Each line starting at the one that contains "FOX_HEAD_DIM = 64" and ending at the one that contains "import zlib" must be returned exactly, and the rest of the listing is left out.
——
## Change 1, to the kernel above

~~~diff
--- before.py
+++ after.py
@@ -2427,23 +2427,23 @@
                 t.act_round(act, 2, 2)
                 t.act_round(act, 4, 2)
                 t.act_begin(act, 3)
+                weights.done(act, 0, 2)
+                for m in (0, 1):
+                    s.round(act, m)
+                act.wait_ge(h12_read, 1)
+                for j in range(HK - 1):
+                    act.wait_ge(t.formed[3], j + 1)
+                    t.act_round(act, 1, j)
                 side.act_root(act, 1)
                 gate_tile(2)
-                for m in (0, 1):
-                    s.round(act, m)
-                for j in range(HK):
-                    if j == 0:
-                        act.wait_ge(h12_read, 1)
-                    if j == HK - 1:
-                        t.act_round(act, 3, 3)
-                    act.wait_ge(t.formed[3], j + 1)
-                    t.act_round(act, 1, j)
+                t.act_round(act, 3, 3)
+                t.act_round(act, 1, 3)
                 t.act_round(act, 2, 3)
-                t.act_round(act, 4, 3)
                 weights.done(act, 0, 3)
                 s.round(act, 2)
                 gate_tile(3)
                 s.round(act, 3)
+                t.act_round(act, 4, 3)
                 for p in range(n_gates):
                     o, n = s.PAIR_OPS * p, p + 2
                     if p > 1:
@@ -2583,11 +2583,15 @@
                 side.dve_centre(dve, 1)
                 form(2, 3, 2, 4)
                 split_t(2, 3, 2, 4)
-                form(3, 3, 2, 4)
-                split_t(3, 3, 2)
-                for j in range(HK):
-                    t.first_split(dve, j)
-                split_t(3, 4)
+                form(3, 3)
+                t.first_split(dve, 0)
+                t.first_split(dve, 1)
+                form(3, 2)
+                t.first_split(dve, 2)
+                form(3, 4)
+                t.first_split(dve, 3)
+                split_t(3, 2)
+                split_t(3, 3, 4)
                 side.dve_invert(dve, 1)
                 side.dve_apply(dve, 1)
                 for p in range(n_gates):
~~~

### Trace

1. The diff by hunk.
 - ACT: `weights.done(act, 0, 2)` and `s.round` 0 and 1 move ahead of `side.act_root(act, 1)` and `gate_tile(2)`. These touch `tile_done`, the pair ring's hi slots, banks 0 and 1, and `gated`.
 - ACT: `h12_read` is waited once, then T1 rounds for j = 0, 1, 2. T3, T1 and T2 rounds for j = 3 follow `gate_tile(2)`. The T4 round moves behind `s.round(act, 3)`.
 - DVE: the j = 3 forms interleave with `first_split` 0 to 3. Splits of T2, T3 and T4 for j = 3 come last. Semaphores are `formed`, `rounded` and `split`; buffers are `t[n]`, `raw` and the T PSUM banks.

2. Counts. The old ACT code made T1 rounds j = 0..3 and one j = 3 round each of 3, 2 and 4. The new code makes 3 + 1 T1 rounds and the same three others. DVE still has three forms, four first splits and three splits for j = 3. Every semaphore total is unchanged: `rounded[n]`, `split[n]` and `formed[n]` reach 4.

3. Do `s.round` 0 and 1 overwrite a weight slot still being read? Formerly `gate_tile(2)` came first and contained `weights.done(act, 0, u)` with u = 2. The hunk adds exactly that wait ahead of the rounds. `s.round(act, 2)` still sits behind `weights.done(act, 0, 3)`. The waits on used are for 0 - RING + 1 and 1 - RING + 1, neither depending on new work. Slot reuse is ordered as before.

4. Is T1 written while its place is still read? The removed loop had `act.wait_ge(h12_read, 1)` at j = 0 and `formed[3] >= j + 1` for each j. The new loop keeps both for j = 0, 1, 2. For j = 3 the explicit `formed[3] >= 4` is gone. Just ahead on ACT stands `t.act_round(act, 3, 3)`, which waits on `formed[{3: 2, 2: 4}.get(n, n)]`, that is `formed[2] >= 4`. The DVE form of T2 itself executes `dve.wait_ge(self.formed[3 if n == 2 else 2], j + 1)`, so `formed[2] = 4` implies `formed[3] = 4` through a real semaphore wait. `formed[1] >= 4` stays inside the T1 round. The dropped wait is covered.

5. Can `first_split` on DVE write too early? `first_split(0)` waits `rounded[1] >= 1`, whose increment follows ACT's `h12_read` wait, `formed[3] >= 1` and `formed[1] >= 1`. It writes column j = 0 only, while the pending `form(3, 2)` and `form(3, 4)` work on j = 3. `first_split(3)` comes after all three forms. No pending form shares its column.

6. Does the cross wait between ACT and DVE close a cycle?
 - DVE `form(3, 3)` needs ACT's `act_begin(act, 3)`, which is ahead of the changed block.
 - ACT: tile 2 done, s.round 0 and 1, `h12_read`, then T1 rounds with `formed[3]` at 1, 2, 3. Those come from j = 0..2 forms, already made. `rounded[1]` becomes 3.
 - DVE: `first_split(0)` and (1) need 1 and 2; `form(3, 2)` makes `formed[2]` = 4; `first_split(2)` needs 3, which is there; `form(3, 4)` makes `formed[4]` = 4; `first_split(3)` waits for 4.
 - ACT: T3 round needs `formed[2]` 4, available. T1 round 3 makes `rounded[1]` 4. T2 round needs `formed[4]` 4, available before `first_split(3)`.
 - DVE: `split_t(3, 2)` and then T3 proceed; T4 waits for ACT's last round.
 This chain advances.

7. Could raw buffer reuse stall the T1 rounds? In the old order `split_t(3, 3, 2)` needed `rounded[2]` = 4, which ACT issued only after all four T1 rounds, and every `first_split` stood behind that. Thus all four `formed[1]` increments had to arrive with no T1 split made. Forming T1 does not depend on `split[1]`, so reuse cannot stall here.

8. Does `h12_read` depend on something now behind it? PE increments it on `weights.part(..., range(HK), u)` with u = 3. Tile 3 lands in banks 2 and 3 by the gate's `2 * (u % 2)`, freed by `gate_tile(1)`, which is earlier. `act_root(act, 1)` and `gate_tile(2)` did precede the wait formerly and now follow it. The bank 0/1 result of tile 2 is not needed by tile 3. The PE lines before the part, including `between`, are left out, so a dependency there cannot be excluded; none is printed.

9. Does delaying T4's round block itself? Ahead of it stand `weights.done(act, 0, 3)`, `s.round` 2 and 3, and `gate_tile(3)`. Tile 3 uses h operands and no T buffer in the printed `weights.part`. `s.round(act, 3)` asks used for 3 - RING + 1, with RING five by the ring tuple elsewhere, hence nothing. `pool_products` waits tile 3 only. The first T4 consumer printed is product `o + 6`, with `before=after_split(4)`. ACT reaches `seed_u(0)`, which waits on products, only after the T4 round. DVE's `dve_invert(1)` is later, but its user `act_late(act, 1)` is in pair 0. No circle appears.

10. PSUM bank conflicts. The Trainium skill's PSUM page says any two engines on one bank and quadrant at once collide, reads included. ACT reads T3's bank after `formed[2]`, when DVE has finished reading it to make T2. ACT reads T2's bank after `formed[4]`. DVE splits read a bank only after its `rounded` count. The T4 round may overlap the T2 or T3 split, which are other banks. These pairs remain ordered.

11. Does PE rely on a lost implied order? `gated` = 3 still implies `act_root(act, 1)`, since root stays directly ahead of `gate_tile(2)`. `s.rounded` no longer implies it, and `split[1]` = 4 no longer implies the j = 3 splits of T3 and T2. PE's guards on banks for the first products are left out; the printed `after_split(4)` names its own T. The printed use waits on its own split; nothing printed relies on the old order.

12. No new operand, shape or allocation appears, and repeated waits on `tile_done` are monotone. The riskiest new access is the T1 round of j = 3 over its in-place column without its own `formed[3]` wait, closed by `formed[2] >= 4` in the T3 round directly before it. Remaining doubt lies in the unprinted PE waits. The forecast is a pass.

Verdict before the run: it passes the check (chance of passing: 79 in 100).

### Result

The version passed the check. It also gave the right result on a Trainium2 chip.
——
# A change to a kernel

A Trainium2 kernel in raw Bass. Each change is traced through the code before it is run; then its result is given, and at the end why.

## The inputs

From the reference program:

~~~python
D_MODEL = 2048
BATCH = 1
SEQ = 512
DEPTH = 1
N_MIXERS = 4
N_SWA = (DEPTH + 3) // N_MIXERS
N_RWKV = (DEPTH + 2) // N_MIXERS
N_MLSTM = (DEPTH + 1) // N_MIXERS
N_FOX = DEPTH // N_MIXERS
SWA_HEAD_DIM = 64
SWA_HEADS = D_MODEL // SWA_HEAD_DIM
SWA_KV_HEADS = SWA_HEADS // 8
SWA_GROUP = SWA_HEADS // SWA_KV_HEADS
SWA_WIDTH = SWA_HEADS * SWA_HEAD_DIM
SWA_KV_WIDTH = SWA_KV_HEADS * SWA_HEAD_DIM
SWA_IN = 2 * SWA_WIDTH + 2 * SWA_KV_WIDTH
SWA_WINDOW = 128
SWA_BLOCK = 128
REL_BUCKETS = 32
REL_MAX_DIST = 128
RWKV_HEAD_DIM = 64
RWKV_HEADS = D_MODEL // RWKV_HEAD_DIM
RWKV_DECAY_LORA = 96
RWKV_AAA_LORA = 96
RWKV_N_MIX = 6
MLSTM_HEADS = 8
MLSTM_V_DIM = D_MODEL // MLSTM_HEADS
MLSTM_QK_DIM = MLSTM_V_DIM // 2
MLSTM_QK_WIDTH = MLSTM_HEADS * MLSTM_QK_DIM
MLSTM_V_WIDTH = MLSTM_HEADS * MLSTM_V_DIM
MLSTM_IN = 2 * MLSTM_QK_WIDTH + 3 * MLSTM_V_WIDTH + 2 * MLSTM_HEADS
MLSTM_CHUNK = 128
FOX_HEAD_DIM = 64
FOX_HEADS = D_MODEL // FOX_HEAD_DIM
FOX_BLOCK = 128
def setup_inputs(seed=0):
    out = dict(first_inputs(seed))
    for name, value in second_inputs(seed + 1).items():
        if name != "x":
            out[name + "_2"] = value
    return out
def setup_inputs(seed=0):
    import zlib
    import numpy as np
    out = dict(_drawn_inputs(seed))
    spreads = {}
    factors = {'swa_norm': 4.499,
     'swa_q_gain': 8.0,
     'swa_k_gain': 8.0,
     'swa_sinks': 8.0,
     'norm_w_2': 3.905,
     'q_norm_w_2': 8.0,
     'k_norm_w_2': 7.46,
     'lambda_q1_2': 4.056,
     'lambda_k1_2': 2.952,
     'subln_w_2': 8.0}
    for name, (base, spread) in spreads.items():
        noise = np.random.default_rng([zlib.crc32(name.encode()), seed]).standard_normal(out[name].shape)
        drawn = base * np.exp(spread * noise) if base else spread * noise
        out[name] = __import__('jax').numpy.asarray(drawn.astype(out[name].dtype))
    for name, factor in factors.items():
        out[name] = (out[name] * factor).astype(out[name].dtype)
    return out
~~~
——
▶ Written answer
FOX_HEAD_DIM = 64
FOX_HEADS = D_MODEL // FOX_HEAD_DIM
FOX_BLOCK = 128
def setup_inputs(seed=0):
    out = dict(first_inputs(seed))
    for name, value in second_inputs(seed + 1).items():
        if name != "x":
            out[name + "_2"] = value
    return out
def setup_inputs(seed=0):
    import zlib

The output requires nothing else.